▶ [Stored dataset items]
--*--
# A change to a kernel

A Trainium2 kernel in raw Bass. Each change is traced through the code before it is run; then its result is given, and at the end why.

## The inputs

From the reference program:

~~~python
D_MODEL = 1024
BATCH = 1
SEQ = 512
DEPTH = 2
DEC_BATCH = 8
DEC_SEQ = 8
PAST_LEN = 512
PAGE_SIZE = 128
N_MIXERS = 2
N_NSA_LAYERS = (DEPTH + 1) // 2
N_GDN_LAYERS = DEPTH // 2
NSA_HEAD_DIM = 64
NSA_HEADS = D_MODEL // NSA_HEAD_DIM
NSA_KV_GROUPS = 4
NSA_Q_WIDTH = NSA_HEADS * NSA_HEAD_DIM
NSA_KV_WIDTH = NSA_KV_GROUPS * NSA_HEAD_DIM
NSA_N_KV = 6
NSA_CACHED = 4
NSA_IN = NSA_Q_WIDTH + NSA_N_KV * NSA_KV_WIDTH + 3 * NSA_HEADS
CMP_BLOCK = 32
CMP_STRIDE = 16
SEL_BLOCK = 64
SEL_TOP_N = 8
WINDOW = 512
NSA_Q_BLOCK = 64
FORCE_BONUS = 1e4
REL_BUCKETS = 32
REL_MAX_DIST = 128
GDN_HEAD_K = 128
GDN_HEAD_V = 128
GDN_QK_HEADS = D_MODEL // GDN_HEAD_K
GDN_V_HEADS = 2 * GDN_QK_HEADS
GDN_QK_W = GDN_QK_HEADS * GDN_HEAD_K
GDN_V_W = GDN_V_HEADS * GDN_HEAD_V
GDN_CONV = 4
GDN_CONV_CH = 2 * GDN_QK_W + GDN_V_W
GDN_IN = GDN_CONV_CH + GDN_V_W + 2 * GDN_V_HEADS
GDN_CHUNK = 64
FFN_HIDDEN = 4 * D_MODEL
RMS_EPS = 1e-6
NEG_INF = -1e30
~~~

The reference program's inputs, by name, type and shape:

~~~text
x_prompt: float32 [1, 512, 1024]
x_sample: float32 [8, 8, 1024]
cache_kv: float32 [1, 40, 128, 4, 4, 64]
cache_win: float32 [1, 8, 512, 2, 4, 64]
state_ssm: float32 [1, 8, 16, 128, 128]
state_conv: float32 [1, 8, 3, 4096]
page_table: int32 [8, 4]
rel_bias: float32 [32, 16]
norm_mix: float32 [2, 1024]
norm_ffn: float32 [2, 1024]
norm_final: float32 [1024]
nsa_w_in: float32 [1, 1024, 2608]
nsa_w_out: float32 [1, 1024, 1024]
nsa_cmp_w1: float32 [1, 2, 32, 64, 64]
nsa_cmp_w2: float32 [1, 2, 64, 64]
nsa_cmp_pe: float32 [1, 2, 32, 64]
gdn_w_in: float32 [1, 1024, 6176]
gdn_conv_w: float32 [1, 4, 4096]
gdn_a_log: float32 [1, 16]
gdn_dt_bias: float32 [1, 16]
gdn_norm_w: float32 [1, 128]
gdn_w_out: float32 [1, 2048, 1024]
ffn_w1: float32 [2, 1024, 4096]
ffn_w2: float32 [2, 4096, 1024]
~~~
--*--
▶ [Brief] Word for word, restate the lines above from the line containing "rel_bias: float32 [32, 16]" through the line containing "gdn_w_in: float32 [1, 1024, 6176]", with both included and nothing else.

▶ [Solution for this problem]
rel_bias: float32 [32, 16]
norm_mix: float32 [2, 1024]
norm_ffn: float32 [2, 1024]
norm_final: float32 [1024]
nsa_w_in: float32 [1, 1024, 2608]
nsa_w_out: float32 [1, 1024, 1024]
nsa_cmp_w1: float32 [1, 2, 32, 64, 64]
nsa_cmp_w2: float32 [1, 2, 64, 64]
nsa_cmp_pe: float32 [1, 2, 32, 64]
gdn_w_in: float32 [1, 1024, 6176]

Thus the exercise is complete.